- _Task to carry out_:
Which lines of the records below contain the word "astype"? Copy each of them out.
==== Records to use ====
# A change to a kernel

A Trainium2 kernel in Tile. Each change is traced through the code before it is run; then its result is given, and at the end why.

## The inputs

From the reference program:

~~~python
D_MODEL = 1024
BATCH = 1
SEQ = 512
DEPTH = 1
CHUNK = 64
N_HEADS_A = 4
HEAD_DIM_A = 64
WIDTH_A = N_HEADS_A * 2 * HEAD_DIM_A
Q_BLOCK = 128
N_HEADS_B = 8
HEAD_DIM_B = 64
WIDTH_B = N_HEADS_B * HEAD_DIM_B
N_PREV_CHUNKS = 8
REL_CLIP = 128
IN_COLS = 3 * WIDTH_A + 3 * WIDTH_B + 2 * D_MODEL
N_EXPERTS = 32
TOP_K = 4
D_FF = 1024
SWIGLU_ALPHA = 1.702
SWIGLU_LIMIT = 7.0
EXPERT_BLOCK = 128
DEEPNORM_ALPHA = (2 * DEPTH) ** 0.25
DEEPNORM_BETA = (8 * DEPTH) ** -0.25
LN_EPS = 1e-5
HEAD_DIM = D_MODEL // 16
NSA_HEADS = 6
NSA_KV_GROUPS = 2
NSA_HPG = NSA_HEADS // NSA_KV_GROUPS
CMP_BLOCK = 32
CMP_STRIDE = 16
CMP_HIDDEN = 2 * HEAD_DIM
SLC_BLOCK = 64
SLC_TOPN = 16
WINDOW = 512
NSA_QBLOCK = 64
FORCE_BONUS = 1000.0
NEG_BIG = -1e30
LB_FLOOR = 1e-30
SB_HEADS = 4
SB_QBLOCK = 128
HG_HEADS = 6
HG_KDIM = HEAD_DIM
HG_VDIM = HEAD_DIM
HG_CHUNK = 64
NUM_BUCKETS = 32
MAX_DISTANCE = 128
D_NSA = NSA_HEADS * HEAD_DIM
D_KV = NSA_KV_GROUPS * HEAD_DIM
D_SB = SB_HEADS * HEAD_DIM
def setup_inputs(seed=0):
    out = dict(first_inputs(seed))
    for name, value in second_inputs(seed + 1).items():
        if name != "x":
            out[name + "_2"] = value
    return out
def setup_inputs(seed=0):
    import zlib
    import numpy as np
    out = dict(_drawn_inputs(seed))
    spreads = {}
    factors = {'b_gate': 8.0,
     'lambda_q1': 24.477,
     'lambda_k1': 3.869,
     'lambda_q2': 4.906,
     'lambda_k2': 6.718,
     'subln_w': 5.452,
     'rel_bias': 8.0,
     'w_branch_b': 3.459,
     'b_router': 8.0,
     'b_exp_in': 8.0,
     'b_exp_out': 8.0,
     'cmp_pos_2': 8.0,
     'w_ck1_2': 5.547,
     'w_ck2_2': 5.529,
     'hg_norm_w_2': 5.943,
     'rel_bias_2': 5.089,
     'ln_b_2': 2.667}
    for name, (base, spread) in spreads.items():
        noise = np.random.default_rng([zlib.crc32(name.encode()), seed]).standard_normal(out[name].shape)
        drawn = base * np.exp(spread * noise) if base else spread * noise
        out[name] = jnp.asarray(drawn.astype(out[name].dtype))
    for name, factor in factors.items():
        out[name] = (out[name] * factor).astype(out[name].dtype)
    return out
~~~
====
==== Records to use ====
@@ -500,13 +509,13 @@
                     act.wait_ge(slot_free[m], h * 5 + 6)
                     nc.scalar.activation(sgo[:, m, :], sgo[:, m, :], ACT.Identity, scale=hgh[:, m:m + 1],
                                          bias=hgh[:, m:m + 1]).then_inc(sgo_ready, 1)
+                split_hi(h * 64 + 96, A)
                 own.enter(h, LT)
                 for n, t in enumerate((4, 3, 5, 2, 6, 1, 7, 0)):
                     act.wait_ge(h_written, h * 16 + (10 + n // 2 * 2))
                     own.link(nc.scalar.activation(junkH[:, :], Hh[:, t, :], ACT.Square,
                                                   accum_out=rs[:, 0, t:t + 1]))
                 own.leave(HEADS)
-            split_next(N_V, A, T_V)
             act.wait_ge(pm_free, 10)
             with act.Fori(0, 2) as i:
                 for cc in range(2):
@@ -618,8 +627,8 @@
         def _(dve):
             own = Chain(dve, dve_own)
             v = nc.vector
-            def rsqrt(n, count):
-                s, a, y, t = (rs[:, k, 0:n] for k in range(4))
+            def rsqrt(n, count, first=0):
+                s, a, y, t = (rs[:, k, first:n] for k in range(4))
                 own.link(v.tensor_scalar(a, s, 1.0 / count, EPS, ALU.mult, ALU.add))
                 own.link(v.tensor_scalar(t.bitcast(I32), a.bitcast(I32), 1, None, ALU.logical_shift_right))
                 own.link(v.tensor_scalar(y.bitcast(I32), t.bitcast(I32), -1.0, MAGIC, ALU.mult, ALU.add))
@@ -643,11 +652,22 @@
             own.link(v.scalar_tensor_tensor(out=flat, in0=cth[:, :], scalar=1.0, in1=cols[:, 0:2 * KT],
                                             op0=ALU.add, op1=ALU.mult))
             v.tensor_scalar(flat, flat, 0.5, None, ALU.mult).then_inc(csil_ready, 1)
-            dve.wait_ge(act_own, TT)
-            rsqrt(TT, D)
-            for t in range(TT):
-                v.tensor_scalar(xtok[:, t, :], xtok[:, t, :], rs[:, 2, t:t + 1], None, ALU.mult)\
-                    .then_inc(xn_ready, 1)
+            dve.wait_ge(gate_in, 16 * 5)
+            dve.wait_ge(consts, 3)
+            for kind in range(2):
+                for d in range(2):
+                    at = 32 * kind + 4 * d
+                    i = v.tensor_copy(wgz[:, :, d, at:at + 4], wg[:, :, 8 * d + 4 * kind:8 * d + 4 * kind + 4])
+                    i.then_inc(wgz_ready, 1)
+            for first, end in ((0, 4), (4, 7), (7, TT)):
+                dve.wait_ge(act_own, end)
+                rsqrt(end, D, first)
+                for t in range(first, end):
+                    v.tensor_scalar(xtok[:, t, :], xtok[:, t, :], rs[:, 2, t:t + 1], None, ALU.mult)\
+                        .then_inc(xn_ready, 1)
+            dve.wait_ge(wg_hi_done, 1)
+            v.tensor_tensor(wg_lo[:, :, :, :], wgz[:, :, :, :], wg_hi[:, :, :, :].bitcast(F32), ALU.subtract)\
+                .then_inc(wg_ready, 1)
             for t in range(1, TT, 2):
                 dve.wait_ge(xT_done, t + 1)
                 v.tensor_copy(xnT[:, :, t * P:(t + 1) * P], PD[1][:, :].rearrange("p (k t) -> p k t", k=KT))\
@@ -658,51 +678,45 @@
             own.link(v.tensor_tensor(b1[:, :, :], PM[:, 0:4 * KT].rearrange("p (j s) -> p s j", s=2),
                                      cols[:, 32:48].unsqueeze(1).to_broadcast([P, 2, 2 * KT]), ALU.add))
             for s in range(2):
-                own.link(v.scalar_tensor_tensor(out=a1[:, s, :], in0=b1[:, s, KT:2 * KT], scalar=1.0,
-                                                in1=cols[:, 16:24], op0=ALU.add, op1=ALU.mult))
====
- _Result below_:
        out[name] = jnp.asarray(drawn.astype(out[name].dtype))
        out[name] = (out[name] * factor).astype(out[name].dtype)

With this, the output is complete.